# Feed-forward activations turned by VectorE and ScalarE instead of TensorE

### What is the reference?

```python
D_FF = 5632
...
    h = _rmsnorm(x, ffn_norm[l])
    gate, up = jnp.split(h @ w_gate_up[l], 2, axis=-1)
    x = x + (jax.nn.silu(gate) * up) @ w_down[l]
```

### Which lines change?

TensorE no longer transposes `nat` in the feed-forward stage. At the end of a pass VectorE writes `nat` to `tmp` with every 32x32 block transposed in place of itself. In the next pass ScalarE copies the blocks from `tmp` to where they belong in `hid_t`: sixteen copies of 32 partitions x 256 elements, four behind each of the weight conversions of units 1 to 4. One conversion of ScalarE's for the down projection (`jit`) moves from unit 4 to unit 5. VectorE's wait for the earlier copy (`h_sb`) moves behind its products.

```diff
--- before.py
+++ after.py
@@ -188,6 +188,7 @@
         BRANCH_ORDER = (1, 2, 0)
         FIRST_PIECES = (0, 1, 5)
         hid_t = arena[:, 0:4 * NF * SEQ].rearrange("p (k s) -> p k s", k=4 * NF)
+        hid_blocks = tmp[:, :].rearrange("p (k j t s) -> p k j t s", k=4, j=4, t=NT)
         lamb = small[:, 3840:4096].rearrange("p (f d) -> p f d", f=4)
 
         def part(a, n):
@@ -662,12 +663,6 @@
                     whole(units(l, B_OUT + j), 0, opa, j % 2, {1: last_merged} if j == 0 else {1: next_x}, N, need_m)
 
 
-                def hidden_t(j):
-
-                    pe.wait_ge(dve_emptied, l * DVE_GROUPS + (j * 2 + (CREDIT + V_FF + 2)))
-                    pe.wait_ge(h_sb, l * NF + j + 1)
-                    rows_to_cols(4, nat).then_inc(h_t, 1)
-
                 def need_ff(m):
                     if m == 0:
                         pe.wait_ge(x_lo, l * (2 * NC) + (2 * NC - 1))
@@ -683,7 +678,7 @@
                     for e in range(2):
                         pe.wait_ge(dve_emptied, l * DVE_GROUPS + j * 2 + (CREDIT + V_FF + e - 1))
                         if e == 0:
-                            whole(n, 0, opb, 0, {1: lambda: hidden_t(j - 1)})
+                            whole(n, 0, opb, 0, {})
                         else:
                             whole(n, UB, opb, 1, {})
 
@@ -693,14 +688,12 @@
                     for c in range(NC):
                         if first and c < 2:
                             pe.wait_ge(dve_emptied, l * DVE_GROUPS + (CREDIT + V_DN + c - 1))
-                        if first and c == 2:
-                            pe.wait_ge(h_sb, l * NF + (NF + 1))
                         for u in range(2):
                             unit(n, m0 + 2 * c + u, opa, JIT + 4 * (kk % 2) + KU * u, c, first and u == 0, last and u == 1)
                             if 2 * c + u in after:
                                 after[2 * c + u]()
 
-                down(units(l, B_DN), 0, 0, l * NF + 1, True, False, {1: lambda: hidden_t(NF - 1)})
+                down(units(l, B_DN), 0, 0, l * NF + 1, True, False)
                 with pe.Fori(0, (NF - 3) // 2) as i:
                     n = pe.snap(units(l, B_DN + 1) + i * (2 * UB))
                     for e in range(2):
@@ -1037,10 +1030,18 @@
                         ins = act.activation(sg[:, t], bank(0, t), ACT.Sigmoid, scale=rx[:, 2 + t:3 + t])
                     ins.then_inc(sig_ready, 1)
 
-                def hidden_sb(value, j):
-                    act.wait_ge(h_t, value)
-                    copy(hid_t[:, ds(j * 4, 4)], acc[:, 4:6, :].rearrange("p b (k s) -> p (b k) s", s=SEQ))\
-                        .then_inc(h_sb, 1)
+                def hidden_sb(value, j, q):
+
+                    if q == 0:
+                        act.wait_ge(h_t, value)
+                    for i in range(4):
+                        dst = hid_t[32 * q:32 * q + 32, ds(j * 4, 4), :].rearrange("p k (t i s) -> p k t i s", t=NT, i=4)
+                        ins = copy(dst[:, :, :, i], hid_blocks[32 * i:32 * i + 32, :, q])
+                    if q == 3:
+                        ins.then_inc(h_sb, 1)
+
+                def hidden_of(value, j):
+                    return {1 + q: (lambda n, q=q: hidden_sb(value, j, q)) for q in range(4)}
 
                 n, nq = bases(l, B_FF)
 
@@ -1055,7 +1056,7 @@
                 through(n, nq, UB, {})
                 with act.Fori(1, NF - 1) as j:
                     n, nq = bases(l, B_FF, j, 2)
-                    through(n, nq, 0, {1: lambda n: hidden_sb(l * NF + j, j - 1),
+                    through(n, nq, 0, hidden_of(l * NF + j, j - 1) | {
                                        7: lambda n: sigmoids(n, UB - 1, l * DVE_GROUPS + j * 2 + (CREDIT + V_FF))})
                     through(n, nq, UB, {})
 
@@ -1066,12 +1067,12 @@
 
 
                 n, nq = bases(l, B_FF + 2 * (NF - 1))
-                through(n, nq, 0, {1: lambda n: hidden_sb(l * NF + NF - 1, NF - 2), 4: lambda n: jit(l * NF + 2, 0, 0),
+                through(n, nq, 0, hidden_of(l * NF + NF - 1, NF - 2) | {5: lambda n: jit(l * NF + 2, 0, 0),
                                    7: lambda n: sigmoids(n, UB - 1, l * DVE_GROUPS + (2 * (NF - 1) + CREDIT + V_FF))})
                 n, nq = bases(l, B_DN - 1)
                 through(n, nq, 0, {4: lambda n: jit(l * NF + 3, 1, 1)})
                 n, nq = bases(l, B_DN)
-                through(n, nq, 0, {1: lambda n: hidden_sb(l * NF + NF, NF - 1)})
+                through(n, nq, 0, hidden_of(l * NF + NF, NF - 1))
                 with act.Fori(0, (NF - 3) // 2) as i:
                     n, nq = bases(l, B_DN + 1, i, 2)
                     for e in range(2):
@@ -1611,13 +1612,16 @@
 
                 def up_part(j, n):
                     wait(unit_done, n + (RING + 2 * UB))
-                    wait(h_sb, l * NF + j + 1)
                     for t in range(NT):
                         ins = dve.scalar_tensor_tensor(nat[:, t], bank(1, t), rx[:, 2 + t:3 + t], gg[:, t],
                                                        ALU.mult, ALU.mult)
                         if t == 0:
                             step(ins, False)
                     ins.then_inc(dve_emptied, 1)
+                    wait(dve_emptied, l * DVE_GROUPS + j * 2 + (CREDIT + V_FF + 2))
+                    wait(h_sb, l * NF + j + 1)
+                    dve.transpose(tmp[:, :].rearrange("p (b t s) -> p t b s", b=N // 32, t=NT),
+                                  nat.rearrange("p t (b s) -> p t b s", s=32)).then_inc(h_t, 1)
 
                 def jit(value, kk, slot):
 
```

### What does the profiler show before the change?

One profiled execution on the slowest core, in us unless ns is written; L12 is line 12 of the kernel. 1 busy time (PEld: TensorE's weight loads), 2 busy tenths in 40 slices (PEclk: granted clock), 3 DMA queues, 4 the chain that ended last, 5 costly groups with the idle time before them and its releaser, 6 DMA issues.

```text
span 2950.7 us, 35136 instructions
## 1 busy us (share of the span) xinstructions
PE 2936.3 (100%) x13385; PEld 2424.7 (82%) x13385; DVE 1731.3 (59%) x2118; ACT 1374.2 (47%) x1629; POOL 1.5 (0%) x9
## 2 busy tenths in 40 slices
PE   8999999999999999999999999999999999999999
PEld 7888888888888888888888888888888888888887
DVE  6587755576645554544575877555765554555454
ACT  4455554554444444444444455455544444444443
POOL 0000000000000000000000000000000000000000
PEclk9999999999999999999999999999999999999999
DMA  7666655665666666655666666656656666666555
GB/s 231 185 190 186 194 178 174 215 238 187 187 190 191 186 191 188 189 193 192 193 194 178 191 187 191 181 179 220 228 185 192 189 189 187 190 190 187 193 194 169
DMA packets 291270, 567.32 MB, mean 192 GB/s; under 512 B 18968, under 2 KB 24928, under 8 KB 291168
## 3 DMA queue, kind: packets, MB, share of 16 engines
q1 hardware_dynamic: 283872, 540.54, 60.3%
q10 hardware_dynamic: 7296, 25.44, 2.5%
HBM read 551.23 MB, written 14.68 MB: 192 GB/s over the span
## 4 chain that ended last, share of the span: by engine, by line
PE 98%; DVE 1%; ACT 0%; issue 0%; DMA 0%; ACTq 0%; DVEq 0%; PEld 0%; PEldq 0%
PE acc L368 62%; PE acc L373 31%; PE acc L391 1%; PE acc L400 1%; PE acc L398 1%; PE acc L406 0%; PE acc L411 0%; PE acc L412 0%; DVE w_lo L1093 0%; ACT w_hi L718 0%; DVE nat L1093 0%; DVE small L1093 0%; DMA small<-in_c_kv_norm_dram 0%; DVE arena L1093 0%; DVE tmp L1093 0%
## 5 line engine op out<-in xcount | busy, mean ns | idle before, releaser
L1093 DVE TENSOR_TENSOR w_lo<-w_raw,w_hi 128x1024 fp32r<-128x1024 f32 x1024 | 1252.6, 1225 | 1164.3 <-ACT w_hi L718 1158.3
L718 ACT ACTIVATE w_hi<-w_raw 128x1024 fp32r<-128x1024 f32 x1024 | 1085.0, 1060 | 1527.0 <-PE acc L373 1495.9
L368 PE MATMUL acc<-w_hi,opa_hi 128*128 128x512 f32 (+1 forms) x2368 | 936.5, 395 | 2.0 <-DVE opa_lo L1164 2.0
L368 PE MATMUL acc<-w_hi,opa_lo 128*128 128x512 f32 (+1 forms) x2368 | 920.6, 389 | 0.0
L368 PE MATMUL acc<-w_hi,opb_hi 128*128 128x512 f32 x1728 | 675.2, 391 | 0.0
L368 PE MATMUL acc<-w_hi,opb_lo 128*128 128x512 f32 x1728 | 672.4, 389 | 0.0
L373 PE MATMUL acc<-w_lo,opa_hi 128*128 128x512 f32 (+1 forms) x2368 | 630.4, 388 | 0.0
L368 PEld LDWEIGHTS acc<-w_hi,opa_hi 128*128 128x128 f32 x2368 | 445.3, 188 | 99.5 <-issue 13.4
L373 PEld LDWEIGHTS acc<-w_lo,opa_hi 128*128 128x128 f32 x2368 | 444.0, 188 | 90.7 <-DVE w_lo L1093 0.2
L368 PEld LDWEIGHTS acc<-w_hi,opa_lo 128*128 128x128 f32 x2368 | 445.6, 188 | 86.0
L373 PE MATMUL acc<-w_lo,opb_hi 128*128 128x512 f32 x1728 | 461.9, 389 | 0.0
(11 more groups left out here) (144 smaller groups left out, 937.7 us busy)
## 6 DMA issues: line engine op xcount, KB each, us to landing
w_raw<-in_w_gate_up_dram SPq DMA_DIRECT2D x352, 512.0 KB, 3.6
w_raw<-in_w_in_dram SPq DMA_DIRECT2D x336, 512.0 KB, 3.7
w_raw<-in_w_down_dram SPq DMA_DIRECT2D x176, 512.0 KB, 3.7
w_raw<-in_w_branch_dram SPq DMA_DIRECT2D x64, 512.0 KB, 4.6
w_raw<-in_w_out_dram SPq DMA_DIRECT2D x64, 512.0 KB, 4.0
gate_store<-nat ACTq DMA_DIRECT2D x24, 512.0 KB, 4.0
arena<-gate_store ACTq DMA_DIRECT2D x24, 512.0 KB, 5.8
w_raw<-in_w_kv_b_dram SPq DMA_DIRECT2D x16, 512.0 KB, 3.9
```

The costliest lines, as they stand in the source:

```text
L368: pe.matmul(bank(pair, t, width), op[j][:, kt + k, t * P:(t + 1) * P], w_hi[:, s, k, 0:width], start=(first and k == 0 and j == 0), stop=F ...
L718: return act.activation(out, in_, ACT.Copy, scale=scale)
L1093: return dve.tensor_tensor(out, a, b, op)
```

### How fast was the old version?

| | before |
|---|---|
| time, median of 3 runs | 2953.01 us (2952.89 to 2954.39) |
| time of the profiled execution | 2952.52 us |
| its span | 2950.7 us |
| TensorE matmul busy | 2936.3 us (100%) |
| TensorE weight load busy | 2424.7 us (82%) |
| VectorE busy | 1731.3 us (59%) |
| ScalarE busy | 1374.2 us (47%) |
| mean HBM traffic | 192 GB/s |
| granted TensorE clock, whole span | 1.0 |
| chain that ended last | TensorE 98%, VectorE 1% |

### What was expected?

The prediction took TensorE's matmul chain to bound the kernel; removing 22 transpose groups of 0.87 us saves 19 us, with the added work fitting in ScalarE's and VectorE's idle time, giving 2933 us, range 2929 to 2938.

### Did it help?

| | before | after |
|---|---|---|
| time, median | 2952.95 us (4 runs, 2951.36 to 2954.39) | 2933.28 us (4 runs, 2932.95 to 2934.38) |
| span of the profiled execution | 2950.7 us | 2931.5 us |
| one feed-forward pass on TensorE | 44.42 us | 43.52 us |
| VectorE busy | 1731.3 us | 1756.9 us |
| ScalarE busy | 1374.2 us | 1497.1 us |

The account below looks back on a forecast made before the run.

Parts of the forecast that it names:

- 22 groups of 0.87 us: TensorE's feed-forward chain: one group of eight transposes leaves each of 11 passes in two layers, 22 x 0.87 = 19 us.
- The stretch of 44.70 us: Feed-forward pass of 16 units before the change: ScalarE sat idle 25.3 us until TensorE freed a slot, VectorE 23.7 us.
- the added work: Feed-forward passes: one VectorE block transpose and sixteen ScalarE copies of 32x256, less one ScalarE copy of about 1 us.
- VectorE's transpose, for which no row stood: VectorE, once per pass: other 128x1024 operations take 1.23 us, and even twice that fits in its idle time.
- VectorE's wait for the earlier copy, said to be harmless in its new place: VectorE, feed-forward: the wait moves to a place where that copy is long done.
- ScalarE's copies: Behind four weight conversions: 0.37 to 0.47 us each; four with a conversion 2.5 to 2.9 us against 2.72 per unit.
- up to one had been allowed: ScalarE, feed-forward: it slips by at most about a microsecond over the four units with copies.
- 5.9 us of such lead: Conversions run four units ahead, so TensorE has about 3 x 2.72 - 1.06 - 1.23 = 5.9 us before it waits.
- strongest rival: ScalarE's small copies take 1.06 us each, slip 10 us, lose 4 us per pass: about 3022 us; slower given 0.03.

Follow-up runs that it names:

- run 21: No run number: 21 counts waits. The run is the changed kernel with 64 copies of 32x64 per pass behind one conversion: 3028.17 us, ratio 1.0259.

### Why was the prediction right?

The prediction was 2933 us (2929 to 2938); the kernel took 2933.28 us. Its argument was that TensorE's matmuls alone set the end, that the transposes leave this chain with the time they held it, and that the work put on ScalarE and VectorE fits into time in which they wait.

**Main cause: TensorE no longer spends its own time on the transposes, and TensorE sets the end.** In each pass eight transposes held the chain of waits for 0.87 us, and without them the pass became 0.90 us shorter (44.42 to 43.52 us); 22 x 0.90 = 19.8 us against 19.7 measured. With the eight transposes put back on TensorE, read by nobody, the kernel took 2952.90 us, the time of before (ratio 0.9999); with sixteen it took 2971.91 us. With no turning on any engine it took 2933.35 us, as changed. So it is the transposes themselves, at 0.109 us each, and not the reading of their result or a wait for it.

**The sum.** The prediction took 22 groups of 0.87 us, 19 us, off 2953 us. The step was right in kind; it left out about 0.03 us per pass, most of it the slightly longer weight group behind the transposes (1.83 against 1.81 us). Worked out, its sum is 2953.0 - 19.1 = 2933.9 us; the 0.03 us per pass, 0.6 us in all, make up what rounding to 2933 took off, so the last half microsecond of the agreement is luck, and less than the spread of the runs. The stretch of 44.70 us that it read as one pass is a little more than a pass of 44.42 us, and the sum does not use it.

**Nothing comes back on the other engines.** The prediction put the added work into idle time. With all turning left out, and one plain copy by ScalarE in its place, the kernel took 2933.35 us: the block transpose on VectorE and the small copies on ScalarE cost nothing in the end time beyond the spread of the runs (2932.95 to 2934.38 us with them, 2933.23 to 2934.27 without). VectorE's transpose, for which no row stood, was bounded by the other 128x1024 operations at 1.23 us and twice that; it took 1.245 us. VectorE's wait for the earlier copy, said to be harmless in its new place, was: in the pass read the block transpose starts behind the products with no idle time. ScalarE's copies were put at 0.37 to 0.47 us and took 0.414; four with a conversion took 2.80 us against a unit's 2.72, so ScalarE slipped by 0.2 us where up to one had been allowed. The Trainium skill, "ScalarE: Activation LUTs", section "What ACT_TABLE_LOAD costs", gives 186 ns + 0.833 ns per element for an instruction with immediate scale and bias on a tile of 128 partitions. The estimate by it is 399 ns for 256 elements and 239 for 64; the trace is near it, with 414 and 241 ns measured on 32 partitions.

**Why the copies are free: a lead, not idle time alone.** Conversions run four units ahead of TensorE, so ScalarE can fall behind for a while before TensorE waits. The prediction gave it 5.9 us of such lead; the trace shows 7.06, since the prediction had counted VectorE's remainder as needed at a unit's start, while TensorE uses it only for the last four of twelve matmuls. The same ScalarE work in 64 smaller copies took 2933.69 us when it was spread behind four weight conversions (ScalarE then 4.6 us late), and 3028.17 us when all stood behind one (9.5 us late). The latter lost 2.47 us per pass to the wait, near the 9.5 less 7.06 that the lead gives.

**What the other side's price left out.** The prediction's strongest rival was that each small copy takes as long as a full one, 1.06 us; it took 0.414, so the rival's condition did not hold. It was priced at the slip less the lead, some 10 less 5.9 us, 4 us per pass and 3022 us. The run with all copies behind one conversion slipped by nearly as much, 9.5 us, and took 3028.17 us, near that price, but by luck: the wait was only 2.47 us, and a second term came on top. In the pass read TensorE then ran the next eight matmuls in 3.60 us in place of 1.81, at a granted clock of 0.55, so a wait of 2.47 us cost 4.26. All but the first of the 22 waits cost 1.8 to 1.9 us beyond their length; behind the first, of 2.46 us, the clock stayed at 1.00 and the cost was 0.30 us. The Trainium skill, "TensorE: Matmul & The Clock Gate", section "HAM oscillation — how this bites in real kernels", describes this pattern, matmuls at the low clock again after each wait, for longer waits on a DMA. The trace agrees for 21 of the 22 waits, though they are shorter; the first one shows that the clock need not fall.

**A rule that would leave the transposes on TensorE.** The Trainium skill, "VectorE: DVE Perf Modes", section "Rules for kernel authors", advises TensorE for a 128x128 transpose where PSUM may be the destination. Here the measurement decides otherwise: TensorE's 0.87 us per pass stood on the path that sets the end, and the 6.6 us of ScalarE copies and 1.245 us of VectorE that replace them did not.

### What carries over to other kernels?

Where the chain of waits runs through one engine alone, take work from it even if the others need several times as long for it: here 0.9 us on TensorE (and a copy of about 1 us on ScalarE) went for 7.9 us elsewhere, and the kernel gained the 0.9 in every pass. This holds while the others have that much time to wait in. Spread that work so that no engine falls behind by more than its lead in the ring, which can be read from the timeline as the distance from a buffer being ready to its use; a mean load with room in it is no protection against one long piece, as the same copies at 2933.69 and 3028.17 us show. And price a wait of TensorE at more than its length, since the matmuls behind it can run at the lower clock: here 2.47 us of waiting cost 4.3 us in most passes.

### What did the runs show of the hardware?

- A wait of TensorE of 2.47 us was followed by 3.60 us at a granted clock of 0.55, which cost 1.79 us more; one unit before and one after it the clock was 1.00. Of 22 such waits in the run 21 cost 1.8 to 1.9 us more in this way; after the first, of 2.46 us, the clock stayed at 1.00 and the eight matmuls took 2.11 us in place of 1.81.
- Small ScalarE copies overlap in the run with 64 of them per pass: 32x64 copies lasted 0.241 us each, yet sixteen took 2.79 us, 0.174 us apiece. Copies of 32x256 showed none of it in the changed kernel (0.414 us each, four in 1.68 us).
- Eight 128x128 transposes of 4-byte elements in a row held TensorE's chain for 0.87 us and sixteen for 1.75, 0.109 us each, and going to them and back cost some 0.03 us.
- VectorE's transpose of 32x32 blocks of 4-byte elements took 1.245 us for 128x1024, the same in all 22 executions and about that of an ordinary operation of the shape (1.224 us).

● ● ●

> [Task to carry out]:
Wherever the string "forms" appears in the entries, copy that line.

> [Expected output]:
L368 PE MATMUL acc<-w_hi,opa_hi 128*128 128x512 f32 (+1 forms) x2368 | 936.5, 395 | 2.0 <-DVE opa_lo L1164 2.0
L368 PE MATMUL acc<-w_hi,opa_lo 128*128 128x512 f32 (+1 forms) x2368 | 920.6, 389 | 0.0
L373 PE MATMUL acc<-w_lo,opa_hi 128*128 128x512 f32 (+1 forms) x2368 | 630.4, 388 | 0.0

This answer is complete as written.